Stored dataset items:

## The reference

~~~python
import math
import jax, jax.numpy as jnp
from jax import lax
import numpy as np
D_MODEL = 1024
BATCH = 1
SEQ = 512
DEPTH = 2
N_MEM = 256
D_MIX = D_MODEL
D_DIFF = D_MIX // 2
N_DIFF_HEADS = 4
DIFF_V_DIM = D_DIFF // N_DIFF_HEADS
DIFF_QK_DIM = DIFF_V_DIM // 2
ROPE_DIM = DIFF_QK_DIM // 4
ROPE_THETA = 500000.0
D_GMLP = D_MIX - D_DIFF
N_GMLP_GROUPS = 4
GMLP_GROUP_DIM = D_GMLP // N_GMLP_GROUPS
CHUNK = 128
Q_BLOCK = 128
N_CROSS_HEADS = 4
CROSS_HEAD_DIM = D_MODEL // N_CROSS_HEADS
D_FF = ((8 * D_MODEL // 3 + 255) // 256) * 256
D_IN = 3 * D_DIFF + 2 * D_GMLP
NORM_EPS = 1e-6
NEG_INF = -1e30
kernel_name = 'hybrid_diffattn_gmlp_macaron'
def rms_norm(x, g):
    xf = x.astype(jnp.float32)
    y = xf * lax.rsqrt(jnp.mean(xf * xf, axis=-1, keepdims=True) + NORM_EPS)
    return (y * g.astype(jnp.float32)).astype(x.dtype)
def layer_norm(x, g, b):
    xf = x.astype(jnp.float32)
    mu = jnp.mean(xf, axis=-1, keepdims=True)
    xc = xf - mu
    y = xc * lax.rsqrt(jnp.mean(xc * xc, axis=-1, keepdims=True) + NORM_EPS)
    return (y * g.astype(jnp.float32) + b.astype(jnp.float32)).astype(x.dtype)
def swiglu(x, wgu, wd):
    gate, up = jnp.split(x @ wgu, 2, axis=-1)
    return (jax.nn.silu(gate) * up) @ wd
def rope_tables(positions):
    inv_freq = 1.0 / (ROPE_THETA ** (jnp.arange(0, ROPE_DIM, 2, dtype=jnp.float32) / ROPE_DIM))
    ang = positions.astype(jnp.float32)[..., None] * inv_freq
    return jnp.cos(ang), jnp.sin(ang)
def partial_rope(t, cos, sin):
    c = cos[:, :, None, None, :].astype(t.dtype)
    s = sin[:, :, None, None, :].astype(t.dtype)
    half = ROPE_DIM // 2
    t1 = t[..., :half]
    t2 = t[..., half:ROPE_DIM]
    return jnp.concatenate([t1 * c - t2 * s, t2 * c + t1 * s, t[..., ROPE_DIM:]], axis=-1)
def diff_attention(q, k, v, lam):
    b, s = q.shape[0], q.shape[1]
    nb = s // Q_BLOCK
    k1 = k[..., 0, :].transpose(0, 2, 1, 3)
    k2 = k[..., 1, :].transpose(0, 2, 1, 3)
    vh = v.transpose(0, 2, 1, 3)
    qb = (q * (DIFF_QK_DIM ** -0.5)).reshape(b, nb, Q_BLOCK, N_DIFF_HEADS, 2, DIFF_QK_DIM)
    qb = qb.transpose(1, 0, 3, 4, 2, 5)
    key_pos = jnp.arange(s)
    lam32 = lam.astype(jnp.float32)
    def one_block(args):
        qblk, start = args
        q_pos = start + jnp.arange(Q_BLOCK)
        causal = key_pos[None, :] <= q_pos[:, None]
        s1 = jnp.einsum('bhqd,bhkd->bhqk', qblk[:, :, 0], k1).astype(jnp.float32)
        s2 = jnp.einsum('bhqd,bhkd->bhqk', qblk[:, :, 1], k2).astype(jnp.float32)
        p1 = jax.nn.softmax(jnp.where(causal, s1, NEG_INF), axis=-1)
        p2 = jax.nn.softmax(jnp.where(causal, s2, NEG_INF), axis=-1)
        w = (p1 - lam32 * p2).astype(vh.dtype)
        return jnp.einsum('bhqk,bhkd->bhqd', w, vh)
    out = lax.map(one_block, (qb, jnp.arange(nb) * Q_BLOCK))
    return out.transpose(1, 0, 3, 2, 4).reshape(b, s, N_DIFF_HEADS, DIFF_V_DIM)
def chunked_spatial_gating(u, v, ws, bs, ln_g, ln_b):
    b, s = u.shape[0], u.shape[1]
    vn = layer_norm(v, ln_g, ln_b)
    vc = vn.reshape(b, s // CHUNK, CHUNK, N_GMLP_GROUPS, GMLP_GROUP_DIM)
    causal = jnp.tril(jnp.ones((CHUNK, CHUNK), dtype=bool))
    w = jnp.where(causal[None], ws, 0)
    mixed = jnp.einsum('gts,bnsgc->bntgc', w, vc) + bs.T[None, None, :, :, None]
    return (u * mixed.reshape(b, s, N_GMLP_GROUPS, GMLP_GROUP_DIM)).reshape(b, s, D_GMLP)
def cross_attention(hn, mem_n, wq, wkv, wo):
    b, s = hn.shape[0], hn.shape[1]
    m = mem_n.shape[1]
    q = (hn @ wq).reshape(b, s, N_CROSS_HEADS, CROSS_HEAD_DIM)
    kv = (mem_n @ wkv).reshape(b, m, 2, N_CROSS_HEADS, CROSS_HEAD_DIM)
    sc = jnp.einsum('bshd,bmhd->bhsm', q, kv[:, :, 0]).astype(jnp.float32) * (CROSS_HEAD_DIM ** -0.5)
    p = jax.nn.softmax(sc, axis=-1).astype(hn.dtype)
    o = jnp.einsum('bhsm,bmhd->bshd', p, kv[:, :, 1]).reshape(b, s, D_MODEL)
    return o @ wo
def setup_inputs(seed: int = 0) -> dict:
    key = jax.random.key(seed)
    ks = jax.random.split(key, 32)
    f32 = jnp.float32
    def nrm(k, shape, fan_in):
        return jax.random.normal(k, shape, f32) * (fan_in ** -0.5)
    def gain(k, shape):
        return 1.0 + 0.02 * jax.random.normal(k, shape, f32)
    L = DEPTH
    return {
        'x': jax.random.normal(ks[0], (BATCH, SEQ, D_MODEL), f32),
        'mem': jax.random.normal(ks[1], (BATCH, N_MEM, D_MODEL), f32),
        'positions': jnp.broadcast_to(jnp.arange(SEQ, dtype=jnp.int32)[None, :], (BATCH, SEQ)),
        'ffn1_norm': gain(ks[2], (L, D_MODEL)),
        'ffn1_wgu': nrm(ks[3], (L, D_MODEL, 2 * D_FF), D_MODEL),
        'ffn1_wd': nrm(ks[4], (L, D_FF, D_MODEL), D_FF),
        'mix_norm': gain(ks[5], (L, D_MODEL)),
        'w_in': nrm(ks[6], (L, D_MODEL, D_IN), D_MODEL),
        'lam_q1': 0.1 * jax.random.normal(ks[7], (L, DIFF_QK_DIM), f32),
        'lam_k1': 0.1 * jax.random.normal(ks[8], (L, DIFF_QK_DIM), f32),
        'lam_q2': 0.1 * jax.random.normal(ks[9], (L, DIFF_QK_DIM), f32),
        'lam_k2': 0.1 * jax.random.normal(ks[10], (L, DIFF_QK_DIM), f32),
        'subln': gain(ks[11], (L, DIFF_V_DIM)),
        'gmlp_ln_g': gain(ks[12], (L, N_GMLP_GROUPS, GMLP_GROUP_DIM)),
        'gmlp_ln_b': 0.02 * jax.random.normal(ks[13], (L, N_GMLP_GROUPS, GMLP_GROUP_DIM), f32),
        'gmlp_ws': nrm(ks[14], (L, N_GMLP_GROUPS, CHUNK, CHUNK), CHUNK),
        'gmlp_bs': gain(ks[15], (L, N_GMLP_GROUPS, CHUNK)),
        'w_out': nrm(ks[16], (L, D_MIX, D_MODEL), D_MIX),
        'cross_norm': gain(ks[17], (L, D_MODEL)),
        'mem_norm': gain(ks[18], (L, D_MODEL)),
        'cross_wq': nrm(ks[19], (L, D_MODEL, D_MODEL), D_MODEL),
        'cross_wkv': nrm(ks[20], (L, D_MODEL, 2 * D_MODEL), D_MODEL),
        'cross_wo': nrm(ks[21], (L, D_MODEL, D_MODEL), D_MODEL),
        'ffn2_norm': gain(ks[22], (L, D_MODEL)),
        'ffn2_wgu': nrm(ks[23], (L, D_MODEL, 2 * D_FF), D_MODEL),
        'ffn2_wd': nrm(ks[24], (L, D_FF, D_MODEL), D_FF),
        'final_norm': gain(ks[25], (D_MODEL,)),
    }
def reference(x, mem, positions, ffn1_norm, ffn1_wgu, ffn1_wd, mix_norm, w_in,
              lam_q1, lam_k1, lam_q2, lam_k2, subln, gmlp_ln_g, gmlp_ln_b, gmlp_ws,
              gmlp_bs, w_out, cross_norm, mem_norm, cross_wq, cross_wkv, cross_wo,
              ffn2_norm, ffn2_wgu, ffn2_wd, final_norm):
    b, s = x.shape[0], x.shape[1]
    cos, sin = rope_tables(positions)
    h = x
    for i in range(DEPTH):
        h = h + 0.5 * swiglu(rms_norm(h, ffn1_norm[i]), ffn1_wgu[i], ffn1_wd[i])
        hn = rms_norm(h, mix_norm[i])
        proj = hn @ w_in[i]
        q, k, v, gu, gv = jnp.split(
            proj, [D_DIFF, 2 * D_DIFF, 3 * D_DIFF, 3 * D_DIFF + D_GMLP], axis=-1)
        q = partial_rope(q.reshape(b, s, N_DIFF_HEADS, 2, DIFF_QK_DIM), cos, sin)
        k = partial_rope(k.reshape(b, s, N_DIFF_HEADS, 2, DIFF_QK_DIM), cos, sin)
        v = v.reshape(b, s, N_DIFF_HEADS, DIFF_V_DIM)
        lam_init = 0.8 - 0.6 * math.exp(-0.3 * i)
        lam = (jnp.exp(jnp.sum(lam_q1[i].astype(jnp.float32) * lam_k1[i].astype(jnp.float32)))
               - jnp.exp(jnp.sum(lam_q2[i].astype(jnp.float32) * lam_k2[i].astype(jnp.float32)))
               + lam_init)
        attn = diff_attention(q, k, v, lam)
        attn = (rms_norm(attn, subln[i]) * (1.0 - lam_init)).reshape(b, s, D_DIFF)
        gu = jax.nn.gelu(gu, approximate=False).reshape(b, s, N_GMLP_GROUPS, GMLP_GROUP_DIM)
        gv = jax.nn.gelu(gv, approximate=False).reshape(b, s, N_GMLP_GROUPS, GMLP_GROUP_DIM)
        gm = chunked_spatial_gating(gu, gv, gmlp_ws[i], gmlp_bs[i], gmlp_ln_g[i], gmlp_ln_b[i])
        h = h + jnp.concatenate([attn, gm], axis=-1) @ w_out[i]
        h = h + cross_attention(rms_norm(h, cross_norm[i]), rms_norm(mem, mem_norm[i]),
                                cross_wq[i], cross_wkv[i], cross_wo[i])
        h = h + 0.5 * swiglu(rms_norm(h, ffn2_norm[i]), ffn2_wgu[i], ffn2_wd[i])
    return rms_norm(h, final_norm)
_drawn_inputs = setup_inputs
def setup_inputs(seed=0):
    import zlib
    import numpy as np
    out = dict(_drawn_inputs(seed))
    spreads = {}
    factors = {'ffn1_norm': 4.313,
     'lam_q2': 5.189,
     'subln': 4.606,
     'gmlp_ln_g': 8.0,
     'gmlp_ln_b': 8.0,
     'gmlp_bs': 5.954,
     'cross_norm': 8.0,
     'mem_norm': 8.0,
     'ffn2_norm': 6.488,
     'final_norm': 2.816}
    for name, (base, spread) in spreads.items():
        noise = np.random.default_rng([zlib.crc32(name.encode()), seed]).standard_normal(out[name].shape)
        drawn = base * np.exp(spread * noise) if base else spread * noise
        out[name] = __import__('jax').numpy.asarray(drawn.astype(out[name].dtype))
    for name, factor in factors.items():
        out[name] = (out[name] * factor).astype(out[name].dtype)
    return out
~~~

WORK REQUEST: Copy word for word the stretch of entries above from the line that has "y = xf * lax.rsqrt(jnp.mean(xf" through the line that has "y = xc * lax.rsqrt(jnp.mean(xc", both ends included, and nothing outside it.

WRITTEN REPLY:
    y = xf * lax.rsqrt(jnp.mean(xf * xf, axis=-1, keepdims=True) + NORM_EPS)
    return (y * g.astype(jnp.float32)).astype(x.dtype)
def layer_norm(x, g, b):
    xf = x.astype(jnp.float32)
    mu = jnp.mean(xf, axis=-1, keepdims=True)
    xc = xf - mu
    y = xc * lax.rsqrt(jnp.mean(xc * xc, axis=-1, keepdims=True) + NORM_EPS)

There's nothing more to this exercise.